** Opening EXERCISE MATERIALS block **
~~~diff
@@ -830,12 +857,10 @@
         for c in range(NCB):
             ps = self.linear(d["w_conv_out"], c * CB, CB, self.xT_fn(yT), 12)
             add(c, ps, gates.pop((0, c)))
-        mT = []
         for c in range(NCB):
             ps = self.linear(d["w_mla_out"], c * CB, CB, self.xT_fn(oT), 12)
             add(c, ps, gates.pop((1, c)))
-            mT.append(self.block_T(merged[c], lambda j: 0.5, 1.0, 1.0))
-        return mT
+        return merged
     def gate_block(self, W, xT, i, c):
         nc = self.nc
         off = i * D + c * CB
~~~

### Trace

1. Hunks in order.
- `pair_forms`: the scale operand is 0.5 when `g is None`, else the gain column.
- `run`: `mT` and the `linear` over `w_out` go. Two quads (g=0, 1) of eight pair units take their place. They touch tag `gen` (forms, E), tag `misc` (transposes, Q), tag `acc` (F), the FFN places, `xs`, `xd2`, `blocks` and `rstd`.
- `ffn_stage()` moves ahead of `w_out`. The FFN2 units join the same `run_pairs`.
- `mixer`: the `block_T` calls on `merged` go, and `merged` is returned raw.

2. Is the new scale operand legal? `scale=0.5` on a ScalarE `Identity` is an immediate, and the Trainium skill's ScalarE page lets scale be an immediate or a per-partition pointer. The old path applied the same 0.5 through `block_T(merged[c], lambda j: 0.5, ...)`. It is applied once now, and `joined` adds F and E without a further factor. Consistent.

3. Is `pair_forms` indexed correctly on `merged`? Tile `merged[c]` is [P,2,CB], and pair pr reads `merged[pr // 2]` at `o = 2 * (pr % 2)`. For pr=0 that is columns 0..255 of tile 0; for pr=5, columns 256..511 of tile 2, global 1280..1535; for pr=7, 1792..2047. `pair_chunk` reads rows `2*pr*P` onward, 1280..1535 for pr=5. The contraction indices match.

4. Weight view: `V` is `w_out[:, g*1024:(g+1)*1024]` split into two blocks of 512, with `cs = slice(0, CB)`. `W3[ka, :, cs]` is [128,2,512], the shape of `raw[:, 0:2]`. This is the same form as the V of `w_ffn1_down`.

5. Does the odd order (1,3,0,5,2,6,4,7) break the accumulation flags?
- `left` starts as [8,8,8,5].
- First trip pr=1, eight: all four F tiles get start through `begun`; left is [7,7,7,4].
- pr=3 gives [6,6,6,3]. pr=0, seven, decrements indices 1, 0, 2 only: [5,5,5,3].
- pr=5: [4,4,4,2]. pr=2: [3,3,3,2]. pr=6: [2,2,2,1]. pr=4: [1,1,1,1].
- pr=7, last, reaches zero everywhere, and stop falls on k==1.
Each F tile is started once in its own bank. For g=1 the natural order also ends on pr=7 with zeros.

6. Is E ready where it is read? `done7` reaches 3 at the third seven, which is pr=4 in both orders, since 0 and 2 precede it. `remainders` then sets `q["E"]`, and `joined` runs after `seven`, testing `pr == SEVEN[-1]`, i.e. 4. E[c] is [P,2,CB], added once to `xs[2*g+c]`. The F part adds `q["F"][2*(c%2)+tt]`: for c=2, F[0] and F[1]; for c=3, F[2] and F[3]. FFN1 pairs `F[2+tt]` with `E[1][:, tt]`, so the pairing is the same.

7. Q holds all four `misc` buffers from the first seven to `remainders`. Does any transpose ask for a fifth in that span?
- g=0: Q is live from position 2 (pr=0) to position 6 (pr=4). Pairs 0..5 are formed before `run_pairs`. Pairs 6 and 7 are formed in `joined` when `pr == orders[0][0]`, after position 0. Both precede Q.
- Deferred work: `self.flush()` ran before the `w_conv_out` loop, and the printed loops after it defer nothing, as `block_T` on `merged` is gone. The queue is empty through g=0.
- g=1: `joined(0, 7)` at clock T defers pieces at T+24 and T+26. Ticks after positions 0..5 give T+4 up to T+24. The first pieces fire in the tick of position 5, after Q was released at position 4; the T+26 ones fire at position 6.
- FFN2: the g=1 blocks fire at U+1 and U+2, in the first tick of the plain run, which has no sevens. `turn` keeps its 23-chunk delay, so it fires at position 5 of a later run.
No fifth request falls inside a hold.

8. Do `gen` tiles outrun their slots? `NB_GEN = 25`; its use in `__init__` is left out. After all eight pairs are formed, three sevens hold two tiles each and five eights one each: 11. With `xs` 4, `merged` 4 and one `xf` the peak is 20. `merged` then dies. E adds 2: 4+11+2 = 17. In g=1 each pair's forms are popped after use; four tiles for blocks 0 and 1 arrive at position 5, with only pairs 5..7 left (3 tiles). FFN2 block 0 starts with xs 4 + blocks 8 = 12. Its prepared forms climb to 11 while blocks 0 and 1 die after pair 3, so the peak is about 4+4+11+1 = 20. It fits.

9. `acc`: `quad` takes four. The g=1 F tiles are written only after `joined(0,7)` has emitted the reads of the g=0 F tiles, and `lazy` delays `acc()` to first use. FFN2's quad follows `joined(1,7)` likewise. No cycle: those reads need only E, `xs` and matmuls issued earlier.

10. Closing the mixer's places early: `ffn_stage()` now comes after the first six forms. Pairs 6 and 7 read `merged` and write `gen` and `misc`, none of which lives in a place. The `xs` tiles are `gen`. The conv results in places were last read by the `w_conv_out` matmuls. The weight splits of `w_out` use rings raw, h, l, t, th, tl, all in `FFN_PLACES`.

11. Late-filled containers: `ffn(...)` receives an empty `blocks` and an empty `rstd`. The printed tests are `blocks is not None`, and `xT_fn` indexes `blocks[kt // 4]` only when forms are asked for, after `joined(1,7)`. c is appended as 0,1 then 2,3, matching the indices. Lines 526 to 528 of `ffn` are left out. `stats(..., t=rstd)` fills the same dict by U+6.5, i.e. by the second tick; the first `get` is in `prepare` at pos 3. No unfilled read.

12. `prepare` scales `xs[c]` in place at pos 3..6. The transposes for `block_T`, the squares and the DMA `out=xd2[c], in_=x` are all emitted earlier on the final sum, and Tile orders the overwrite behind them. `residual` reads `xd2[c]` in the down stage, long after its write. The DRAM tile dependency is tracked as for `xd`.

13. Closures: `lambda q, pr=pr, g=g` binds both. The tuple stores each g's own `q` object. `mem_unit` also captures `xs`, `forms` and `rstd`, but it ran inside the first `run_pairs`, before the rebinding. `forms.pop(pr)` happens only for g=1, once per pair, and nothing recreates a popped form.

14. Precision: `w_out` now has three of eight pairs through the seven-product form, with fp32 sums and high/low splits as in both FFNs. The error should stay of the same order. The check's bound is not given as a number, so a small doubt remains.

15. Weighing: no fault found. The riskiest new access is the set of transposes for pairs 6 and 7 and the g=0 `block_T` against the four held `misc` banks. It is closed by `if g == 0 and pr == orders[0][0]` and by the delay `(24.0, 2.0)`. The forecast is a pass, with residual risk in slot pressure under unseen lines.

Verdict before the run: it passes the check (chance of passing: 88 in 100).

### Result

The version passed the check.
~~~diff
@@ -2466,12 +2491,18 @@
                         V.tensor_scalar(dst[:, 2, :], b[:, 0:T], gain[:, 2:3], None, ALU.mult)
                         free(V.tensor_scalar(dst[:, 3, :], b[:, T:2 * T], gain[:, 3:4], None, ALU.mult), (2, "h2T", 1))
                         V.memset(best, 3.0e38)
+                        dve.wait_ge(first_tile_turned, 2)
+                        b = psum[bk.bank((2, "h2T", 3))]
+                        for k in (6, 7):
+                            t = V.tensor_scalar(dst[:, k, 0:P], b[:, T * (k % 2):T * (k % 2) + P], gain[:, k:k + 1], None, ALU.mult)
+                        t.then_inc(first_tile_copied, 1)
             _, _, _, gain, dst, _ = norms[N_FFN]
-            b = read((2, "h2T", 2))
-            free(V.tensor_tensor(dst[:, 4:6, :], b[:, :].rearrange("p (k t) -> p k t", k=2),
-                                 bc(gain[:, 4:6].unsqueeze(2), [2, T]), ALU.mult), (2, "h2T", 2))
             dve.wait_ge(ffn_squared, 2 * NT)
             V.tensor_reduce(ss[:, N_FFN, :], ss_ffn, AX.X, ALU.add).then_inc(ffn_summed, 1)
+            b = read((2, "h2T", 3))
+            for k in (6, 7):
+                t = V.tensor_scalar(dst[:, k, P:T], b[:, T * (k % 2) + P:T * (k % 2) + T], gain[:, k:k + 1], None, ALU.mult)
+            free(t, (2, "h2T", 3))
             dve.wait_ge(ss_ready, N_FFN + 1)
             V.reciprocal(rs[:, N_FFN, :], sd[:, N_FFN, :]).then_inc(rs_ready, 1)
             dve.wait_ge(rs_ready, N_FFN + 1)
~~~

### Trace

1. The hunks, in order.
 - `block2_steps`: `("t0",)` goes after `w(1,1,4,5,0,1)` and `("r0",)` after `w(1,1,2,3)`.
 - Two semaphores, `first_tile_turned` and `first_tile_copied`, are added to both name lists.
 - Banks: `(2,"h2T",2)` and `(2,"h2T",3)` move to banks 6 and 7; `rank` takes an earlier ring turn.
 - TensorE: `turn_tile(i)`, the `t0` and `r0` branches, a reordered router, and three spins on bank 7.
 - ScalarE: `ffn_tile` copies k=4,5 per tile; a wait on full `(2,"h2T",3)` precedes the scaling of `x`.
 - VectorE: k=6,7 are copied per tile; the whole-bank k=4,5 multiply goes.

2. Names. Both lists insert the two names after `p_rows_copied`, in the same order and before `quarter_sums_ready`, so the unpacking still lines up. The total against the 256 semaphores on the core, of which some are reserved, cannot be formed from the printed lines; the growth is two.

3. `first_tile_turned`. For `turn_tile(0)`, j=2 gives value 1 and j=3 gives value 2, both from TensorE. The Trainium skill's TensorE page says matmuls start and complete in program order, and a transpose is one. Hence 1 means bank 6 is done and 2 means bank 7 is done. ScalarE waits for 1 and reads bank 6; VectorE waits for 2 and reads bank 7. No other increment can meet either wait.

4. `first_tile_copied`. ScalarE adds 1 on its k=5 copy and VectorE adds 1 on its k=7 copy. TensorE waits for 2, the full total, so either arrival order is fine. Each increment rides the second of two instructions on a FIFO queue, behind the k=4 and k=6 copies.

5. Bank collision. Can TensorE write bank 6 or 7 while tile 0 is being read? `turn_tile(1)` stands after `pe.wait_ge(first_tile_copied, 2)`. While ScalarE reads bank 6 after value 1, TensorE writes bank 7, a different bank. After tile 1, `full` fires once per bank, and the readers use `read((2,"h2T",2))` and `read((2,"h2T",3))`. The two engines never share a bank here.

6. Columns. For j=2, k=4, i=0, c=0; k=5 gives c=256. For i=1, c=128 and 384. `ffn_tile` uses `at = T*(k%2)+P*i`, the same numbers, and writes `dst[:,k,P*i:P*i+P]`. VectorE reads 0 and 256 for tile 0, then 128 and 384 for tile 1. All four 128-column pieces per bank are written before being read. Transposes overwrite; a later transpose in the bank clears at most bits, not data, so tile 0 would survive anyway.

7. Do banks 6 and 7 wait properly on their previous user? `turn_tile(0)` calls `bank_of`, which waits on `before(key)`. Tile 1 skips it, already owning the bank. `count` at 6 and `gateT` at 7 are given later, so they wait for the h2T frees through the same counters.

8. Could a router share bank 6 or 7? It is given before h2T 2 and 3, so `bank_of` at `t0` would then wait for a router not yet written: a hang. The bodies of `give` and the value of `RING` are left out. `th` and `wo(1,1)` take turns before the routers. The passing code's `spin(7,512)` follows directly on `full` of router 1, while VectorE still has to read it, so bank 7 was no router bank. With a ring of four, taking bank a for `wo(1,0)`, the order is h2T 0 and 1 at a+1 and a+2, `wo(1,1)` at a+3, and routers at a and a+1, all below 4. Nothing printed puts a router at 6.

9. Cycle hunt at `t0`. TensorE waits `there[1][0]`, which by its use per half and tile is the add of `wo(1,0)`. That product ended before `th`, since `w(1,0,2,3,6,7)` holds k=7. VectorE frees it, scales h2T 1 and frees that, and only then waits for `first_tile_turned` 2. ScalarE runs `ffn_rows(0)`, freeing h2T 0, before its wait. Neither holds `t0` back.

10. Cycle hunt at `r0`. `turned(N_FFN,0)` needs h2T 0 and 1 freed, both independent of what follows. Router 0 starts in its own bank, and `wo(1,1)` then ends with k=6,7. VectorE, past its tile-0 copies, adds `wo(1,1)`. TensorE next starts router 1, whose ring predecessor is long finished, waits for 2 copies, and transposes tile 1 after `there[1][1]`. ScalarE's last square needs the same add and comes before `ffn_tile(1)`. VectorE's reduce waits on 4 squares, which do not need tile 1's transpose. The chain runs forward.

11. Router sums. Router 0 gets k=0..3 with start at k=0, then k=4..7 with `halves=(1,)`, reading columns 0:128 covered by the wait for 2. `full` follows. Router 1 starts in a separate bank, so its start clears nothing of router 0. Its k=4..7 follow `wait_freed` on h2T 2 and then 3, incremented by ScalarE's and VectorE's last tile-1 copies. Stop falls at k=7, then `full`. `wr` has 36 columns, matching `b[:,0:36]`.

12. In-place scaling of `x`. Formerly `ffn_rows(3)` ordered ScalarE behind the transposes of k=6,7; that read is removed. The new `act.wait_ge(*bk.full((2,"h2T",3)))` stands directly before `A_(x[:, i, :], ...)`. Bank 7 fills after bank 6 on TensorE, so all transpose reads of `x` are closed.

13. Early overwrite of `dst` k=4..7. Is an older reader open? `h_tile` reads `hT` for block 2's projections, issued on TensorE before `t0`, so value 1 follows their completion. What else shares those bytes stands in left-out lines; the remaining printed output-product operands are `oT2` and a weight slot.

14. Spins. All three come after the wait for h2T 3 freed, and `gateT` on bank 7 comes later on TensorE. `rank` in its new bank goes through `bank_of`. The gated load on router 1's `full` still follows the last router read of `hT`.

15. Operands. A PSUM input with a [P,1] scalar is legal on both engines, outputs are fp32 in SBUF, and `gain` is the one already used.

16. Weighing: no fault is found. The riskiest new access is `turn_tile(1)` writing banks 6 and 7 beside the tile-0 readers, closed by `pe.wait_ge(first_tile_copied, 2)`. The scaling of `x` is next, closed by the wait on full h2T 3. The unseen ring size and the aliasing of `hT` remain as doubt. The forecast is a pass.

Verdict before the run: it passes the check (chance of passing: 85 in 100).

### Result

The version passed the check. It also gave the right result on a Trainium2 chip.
** Closing EXERCISE MATERIALS block **
--- PROBLEM DESCRIPTION ---
What is needed is every line from the beginning of the data up to and including the line with "is returned raw.", given again word for word.

--- EXERCISE SOLUTION ---
~~~diff
@@ -830,12 +857,10 @@
         for c in range(NCB):
             ps = self.linear(d["w_conv_out"], c * CB, CB, self.xT_fn(yT), 12)
             add(c, ps, gates.pop((0, c)))
-        mT = []
         for c in range(NCB):
             ps = self.linear(d["w_mla_out"], c * CB, CB, self.xT_fn(oT), 12)
             add(c, ps, gates.pop((1, c)))
-            mT.append(self.block_T(merged[c], lambda j: 0.5, 1.0, 1.0))
-        return mT
+        return merged
     def gate_block(self, W, xT, i, c):
         nc = self.nc
         off = i * D + c * CB
~~~

### Trace

1. Hunks in order.
- `pair_forms`: the scale operand is 0.5 when `g is None`, else the gain column.
- `run`: `mT` and the `linear` over `w_out` go. Two quads (g=0, 1) of eight pair units take their place. They touch tag `gen` (forms, E), tag `misc` (transposes, Q), tag `acc` (F), the FFN places, `xs`, `xd2`, `blocks` and `rstd`.
- `ffn_stage()` moves ahead of `w_out`. The FFN2 units join the same `run_pairs`.
- `mixer`: the `block_T` calls on `merged` go, and `merged` is returned raw.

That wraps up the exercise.